_EXERCISE INSTRUCTIONS_
Go from the first line below to the one with "lru_lambda = jnp.log(p) - jnp.log1p(-p)" and print each line exactly.

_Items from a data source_
--- START ---

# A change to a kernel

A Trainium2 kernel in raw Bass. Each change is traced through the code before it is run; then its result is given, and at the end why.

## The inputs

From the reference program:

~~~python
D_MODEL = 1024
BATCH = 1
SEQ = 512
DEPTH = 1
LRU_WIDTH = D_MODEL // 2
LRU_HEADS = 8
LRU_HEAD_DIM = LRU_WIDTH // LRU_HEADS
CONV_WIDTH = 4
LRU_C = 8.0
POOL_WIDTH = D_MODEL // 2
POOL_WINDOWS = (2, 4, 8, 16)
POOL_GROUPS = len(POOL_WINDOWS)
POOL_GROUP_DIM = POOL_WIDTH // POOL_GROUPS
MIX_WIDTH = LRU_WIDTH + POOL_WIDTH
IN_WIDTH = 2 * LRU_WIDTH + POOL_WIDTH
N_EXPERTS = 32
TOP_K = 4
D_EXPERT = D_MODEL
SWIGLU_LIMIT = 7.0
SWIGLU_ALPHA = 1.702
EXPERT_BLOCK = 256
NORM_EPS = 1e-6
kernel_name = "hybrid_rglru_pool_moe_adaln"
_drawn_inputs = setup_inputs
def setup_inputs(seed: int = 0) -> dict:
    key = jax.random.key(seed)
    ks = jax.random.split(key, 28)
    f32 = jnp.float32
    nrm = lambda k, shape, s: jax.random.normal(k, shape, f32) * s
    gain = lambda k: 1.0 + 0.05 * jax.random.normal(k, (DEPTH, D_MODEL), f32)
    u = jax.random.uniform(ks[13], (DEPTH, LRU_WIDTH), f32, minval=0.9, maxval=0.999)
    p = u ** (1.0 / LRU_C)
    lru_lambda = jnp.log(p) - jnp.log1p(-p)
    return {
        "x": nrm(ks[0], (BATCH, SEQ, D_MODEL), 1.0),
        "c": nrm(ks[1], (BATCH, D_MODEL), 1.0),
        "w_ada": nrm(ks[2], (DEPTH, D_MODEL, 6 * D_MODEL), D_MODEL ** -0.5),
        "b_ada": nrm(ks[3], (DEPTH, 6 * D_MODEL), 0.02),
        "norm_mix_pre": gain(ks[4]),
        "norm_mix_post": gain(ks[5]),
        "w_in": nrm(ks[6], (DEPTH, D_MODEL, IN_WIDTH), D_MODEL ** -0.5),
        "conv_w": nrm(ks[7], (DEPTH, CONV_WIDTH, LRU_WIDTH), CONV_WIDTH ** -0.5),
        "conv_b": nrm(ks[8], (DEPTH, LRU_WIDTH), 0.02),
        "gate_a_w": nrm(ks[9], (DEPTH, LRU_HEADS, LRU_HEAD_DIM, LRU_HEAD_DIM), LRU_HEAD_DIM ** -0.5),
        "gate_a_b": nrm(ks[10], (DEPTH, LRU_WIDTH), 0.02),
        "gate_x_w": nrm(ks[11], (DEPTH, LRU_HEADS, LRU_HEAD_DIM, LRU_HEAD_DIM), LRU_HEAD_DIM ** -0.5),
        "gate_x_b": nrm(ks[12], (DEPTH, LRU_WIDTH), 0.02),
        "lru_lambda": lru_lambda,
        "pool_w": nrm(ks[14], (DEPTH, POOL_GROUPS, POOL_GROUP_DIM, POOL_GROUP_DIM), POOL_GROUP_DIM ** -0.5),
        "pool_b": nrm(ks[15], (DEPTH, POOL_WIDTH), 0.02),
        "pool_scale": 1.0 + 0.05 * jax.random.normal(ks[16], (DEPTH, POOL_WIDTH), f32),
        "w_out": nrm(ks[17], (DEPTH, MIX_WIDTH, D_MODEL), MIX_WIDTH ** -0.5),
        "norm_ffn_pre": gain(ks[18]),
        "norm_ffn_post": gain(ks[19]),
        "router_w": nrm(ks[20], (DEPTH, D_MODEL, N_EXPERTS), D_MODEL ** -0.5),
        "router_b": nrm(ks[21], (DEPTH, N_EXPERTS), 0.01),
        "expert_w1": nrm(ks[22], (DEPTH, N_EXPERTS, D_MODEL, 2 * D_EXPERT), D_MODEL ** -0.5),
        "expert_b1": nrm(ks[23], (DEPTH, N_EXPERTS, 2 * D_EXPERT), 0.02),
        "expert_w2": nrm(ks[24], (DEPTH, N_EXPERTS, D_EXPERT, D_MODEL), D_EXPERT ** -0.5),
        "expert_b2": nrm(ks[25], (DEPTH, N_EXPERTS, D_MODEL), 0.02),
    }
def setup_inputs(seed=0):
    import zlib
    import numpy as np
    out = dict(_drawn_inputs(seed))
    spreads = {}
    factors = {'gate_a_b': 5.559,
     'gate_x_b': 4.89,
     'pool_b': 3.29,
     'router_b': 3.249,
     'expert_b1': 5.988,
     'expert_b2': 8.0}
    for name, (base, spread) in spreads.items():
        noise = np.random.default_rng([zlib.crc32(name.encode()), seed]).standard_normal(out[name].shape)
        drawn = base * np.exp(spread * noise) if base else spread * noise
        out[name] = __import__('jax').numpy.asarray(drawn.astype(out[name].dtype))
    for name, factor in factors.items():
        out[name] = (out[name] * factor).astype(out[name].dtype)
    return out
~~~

--- END ---

_PROBLEM SOLUTION_
# A change to a kernel

A Trainium2 kernel in raw Bass. Each change is traced through the code before it is run; then its result is given, and at the end why.

## The inputs

From the reference program:

~~~python
D_MODEL = 1024
BATCH = 1
SEQ = 512
DEPTH = 1
LRU_WIDTH = D_MODEL // 2
LRU_HEADS = 8
LRU_HEAD_DIM = LRU_WIDTH // LRU_HEADS
CONV_WIDTH = 4
LRU_C = 8.0
POOL_WIDTH = D_MODEL // 2
POOL_WINDOWS = (2, 4, 8, 16)
POOL_GROUPS = len(POOL_WINDOWS)
POOL_GROUP_DIM = POOL_WIDTH // POOL_GROUPS
MIX_WIDTH = LRU_WIDTH + POOL_WIDTH
IN_WIDTH = 2 * LRU_WIDTH + POOL_WIDTH
N_EXPERTS = 32
TOP_K = 4
D_EXPERT = D_MODEL
SWIGLU_LIMIT = 7.0
SWIGLU_ALPHA = 1.702
EXPERT_BLOCK = 256
NORM_EPS = 1e-6
kernel_name = "hybrid_rglru_pool_moe_adaln"
_drawn_inputs = setup_inputs
def setup_inputs(seed: int = 0) -> dict:
    key = jax.random.key(seed)
    ks = jax.random.split(key, 28)
    f32 = jnp.float32
    nrm = lambda k, shape, s: jax.random.normal(k, shape, f32) * s
    gain = lambda k: 1.0 + 0.05 * jax.random.normal(k, (DEPTH, D_MODEL), f32)
    u = jax.random.uniform(ks[13], (DEPTH, LRU_WIDTH), f32, minval=0.9, maxval=0.999)
    p = u ** (1.0 / LRU_C)
    lru_lambda = jnp.log(p) - jnp.log1p(-p)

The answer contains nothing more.